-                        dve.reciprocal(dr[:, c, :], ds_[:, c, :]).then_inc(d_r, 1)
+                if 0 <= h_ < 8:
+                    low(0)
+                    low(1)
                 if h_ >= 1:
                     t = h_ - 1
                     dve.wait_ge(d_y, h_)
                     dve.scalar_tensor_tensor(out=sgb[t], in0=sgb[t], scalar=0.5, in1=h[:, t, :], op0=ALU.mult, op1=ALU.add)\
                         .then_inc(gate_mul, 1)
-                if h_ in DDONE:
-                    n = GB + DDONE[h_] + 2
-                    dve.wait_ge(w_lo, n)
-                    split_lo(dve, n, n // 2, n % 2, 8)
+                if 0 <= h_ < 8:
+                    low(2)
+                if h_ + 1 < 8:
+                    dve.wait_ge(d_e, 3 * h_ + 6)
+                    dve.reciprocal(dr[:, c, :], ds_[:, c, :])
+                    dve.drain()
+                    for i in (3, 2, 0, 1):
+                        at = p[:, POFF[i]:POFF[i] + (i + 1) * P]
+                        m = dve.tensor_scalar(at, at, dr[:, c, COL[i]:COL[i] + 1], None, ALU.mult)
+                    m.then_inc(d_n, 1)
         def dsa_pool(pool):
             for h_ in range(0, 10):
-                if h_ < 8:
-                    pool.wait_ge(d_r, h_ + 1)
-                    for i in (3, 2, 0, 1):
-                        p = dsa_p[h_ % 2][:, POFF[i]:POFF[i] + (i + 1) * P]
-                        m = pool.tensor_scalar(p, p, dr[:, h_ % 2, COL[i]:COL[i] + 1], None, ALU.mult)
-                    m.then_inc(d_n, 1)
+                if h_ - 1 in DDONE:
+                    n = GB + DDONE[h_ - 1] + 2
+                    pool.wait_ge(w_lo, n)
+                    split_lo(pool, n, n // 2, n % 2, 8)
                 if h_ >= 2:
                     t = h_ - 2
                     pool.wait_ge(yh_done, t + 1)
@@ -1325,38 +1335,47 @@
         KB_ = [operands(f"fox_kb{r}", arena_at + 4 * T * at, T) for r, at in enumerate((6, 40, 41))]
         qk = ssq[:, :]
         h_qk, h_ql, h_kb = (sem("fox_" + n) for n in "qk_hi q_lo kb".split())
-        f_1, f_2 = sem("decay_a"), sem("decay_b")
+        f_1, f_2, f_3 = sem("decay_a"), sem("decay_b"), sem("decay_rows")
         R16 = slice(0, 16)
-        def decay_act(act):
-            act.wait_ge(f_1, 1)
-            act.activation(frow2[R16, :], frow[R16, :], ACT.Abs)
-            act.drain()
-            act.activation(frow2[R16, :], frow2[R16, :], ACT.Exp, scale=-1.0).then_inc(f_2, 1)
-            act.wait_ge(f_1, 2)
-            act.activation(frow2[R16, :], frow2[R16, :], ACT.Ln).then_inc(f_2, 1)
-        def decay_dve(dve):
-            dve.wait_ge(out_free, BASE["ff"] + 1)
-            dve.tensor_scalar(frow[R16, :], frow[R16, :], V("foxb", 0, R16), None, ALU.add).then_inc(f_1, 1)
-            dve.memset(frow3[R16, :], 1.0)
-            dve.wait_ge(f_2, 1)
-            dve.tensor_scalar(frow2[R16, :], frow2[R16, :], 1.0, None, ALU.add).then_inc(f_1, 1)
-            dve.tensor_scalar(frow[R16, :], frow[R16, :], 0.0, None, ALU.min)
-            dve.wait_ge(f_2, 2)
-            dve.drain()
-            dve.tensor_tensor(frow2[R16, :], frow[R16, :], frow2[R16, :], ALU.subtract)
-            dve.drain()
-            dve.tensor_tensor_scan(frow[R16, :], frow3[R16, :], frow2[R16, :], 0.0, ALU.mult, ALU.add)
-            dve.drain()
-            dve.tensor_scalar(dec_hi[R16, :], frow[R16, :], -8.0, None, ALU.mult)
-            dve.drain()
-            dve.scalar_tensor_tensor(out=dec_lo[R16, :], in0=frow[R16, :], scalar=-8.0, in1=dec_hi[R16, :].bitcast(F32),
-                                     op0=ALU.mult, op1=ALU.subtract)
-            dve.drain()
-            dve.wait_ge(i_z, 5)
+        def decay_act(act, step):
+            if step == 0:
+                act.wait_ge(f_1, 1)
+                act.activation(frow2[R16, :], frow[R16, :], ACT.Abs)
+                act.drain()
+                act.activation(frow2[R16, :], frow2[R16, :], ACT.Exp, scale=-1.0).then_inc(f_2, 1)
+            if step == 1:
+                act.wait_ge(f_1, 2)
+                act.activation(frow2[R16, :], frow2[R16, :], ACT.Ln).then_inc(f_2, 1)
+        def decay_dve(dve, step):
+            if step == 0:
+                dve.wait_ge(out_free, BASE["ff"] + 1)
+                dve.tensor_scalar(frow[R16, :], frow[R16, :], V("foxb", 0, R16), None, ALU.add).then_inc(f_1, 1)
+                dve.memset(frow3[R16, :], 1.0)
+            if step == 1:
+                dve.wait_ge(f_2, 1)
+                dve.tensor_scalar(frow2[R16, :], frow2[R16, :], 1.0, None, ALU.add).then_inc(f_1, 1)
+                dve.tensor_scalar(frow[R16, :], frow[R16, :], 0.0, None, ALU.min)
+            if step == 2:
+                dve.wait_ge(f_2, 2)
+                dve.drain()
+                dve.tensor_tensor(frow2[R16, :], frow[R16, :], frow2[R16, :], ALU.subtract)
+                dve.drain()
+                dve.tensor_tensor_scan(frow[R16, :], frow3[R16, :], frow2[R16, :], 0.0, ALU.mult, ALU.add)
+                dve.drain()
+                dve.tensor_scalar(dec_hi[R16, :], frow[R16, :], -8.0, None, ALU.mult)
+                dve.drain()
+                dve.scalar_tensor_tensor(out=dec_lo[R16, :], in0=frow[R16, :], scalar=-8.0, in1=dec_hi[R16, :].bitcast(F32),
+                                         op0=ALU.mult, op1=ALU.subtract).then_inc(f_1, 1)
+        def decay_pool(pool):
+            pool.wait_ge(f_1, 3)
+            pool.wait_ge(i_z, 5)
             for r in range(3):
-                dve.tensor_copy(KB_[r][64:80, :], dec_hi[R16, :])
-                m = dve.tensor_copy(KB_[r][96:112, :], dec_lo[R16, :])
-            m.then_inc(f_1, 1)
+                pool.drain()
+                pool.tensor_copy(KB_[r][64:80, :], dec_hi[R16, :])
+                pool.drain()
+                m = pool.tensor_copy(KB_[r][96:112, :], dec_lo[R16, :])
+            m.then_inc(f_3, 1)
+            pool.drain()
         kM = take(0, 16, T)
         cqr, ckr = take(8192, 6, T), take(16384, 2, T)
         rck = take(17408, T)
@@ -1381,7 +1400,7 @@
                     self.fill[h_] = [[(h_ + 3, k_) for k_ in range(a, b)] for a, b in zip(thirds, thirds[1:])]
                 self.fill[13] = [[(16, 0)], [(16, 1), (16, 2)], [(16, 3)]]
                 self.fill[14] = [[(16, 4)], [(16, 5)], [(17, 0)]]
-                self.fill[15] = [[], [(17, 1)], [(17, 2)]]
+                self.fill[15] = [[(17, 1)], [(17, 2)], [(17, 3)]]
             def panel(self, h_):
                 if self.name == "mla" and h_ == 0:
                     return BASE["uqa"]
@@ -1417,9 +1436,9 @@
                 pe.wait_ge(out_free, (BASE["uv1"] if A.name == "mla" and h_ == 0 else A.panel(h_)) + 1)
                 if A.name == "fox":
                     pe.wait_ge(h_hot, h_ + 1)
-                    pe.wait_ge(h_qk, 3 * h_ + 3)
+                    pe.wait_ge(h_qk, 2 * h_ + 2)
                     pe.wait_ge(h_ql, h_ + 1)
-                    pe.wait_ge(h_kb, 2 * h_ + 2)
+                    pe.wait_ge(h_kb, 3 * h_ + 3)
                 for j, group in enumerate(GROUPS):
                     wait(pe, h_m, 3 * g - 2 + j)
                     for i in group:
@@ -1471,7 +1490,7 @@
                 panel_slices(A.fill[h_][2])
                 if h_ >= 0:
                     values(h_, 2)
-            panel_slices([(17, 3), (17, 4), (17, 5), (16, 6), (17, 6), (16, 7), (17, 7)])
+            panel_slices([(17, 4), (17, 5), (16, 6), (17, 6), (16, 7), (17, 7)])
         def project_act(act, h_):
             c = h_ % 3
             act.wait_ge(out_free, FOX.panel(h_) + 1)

PROMPT ->
When a line of the data holds the string "enumerate", pick it out and copy it.

WRITTEN RESPONSE ->
         KB_ = [operands(f"fox_kb{r}", arena_at + 4 * T * at, T) for r, at in enumerate((6, 40, 41))]
                 for j, group in enumerate(GROUPS):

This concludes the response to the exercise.